• _Records to process_
┌──
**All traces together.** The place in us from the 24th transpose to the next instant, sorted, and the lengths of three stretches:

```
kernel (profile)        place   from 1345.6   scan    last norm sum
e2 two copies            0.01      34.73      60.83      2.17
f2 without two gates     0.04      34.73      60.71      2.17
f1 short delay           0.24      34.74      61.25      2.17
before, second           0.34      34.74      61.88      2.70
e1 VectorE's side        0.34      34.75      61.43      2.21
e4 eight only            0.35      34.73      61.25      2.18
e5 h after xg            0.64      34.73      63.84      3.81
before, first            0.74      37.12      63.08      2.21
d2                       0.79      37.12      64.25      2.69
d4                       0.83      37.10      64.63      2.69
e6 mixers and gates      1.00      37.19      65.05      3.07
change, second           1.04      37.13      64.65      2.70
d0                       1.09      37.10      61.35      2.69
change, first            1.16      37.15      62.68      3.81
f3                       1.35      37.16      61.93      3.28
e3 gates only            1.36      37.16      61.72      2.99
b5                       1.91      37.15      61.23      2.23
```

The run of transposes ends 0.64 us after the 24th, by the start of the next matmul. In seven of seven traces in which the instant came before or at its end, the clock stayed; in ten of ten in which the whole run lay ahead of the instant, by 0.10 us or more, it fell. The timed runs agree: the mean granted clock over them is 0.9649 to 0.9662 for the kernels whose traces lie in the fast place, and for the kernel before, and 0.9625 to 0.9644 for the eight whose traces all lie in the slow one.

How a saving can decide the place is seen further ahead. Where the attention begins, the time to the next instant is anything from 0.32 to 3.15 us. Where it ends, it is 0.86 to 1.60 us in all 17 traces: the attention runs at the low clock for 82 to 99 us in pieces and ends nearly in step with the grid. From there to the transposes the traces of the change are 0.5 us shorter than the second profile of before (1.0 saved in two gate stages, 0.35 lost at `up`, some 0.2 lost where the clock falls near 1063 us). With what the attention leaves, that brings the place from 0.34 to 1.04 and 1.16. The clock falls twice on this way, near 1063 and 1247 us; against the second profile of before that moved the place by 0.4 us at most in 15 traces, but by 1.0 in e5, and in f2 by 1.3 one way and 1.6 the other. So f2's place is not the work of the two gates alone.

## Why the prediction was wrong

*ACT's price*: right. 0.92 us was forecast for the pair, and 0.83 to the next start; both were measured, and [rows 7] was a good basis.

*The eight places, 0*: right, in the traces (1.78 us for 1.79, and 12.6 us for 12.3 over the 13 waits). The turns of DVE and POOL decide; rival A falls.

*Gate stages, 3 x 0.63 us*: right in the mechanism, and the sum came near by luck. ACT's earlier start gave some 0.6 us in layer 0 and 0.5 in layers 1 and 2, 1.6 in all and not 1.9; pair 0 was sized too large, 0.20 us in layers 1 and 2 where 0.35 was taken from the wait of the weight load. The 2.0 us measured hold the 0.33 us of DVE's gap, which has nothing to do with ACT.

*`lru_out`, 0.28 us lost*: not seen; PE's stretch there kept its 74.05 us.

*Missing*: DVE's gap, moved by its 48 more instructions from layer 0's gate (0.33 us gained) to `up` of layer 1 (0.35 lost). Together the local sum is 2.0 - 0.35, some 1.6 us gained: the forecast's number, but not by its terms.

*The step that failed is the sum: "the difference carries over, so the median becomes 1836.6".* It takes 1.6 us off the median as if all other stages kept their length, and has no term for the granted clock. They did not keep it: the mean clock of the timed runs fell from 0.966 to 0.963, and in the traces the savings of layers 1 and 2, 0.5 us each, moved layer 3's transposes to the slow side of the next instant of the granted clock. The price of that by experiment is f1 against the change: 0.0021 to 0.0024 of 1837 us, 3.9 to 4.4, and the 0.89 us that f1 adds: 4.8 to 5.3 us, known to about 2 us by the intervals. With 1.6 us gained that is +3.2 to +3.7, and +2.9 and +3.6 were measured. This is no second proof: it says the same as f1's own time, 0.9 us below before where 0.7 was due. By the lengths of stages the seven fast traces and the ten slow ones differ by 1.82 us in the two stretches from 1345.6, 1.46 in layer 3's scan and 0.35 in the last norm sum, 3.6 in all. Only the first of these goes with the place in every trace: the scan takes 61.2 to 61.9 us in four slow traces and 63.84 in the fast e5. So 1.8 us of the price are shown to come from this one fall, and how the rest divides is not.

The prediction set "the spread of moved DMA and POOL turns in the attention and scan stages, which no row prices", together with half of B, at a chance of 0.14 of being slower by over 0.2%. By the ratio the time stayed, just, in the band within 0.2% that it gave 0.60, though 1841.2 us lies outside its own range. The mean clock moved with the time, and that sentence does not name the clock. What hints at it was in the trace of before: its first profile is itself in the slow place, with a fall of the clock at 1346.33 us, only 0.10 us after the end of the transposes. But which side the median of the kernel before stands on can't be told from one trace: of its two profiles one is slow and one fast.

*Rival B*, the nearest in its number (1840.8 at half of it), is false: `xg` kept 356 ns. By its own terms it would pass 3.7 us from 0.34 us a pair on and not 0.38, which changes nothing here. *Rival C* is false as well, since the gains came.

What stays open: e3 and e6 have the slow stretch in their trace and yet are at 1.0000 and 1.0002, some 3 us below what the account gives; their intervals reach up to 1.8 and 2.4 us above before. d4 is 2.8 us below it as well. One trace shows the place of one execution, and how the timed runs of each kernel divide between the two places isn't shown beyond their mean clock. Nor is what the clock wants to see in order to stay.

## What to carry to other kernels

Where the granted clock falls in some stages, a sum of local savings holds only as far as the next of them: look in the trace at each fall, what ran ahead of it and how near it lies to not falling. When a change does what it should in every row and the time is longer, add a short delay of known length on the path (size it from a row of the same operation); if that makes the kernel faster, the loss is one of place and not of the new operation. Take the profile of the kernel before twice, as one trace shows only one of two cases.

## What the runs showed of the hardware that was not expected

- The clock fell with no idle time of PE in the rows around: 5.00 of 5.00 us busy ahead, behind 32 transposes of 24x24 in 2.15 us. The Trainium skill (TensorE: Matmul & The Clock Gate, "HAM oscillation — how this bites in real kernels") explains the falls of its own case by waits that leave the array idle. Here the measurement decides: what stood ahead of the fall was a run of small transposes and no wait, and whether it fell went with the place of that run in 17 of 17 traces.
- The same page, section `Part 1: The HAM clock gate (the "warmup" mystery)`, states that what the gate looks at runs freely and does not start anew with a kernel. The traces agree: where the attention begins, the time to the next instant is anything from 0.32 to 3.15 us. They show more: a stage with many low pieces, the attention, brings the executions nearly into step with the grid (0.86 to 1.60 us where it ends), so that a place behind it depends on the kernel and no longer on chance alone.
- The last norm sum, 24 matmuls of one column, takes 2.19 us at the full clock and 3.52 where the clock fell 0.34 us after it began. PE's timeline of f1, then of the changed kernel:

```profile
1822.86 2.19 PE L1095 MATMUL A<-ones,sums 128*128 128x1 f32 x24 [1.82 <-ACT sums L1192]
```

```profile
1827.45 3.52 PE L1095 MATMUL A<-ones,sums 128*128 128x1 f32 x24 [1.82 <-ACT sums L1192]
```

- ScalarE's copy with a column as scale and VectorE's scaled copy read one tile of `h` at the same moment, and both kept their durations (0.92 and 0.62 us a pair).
└──
• _Problem details_
At the first line of the material above, start reproducing each line exactly, and end with the line that holds "The run of transposes", adding nothing.

• _Problem solution_
**All traces together.** The place in us from the 24th transpose to the next instant, sorted, and the lengths of three stretches:

```
kernel (profile)        place   from 1345.6   scan    last norm sum
e2 two copies            0.01      34.73      60.83      2.17
f2 without two gates     0.04      34.73      60.71      2.17
f1 short delay           0.24      34.74      61.25      2.17
before, second           0.34      34.74      61.88      2.70
e1 VectorE's side        0.34      34.75      61.43      2.21
e4 eight only            0.35      34.73      61.25      2.18
e5 h after xg            0.64      34.73      63.84      3.81
before, first            0.74      37.12      63.08      2.21
d2                       0.79      37.12      64.25      2.69
d4                       0.83      37.10      64.63      2.69
e6 mixers and gates      1.00      37.19      65.05      3.07
change, second           1.04      37.13      64.65      2.70
d0                       1.09      37.10      61.35      2.69
change, first            1.16      37.15      62.68      3.81
f3                       1.35      37.16      61.93      3.28
e3 gates only            1.36      37.16      61.72      2.99
b5                       1.91      37.15      61.23      2.23
```

The run of transposes ends 0.64 us after the 24th, by the start of the next matmul. In seven of seven traces in which the instant came before or at its end, the clock stayed; in ten of ten in which the whole run lay ahead of the instant, by 0.10 us or more, it fell. The timed runs agree: the mean granted clock over them is 0.9649 to 0.9662 for the kernels whose traces lie in the fast place, and for the kernel before, and 0.9625 to 0.9644 for the eight whose traces all lie in the slow one.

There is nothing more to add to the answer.